■ Aim of the task ■
Go through the lines below. Copy those with "moves".

(Records from a data source)
_ _ _
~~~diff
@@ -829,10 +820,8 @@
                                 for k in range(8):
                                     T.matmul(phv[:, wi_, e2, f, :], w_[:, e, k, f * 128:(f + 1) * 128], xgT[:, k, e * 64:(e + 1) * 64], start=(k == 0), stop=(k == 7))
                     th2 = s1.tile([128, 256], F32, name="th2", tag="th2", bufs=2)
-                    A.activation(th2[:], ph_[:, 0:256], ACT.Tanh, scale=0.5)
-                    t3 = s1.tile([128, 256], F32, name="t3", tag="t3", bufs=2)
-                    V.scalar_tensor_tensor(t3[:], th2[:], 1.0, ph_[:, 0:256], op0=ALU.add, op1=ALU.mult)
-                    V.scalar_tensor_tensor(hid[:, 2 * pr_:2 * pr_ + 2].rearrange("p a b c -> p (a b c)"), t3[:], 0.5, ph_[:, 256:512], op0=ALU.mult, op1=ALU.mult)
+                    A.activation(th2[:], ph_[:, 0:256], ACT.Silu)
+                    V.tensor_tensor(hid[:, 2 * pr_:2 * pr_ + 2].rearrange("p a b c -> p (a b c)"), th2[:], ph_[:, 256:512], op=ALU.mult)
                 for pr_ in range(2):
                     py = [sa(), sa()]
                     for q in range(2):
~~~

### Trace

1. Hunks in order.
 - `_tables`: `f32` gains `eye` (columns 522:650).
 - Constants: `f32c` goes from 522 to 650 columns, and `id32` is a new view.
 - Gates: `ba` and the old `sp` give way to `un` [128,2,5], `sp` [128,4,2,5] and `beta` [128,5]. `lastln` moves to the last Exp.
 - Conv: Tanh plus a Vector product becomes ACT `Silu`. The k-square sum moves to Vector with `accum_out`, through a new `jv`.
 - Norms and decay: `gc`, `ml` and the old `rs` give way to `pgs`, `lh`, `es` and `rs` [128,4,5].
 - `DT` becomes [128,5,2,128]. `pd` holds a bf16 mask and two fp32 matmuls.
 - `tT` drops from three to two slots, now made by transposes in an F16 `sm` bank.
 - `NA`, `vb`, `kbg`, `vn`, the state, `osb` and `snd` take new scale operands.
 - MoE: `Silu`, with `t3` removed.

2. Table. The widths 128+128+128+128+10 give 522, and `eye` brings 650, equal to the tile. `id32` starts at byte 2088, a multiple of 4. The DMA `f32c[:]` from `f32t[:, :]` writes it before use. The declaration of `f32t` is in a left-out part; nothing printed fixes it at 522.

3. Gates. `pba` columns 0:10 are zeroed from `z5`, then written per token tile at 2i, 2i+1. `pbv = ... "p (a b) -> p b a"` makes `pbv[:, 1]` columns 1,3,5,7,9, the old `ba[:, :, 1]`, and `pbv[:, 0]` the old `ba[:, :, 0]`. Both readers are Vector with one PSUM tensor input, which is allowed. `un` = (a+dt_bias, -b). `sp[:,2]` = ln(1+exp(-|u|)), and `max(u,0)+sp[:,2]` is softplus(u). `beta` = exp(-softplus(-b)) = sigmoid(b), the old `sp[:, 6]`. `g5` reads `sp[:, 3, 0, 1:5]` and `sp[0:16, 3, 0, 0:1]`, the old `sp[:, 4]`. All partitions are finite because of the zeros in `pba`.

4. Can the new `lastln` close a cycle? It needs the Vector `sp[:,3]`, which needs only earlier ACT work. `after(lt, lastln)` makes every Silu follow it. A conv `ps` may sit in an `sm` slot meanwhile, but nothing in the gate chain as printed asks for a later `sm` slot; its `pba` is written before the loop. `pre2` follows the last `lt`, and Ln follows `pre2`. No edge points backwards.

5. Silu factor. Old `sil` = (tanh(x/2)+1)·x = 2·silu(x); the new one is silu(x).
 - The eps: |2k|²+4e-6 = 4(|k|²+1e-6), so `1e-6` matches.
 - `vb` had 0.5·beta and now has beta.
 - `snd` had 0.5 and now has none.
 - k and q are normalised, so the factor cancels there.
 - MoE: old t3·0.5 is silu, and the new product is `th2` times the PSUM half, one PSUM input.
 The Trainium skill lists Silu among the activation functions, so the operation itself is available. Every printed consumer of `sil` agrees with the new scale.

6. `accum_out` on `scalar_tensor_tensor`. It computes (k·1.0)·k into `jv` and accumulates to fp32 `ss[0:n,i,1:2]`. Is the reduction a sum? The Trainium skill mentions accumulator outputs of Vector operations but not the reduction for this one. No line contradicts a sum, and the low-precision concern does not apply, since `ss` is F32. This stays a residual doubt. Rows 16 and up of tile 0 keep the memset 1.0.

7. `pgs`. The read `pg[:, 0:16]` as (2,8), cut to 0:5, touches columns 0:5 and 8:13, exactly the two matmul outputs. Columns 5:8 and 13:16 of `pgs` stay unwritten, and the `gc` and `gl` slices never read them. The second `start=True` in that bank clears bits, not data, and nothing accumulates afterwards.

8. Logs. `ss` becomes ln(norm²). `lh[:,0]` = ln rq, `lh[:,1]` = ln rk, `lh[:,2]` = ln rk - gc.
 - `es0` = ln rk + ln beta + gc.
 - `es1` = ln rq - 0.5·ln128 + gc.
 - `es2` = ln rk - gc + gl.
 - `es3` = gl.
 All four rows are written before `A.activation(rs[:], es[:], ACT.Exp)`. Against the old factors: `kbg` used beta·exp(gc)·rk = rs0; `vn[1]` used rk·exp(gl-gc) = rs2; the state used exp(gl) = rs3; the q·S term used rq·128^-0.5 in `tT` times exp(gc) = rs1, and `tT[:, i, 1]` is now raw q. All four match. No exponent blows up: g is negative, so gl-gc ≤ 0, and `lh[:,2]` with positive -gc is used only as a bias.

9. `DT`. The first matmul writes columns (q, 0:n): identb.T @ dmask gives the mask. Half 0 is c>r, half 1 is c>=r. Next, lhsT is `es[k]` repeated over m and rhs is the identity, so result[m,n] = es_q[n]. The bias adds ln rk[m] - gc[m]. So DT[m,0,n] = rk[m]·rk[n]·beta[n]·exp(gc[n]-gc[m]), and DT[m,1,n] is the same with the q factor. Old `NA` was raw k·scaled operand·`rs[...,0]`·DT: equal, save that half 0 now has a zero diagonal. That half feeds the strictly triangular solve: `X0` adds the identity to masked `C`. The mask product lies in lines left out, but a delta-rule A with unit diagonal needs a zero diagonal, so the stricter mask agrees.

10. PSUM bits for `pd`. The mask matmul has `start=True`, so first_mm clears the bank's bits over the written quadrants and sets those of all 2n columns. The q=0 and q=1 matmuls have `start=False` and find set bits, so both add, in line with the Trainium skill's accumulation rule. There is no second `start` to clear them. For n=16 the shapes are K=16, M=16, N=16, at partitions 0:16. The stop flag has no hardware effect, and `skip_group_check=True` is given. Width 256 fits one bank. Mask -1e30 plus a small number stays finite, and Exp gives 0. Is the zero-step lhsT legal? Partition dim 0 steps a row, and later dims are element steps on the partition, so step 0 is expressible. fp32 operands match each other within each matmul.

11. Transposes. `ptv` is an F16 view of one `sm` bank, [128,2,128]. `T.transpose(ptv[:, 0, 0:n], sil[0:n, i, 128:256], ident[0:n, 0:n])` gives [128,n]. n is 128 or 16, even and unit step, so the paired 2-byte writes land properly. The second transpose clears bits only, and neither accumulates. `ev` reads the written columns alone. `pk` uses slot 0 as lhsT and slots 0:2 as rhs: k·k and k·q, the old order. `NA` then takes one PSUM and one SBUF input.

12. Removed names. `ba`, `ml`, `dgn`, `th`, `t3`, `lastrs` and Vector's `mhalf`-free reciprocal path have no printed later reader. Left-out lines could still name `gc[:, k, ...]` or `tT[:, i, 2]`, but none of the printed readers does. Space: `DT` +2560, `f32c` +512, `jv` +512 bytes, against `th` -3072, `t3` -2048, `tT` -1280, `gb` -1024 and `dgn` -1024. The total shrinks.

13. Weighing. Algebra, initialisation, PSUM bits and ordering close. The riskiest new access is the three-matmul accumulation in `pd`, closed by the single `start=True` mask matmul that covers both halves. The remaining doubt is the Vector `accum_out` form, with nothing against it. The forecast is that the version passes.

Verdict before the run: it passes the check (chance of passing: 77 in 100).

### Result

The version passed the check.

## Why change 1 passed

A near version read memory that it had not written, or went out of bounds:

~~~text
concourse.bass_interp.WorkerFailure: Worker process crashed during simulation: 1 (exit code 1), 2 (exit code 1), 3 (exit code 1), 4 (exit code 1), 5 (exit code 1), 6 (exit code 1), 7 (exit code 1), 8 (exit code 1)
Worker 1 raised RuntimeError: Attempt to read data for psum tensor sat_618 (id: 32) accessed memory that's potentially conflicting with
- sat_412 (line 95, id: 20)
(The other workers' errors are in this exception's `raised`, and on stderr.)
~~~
_ _ _
■ Output of the task ■
 - Gates: `ba` and the old `sp` give way to `un` [128,2,5], `sp` [128,4,2,5] and `beta` [128,5]. `lastln` moves to the last Exp.
 - Conv: Tanh plus a Vector product becomes ACT `Silu`. The k-square sum moves to Vector with `accum_out`, through a new `jv`.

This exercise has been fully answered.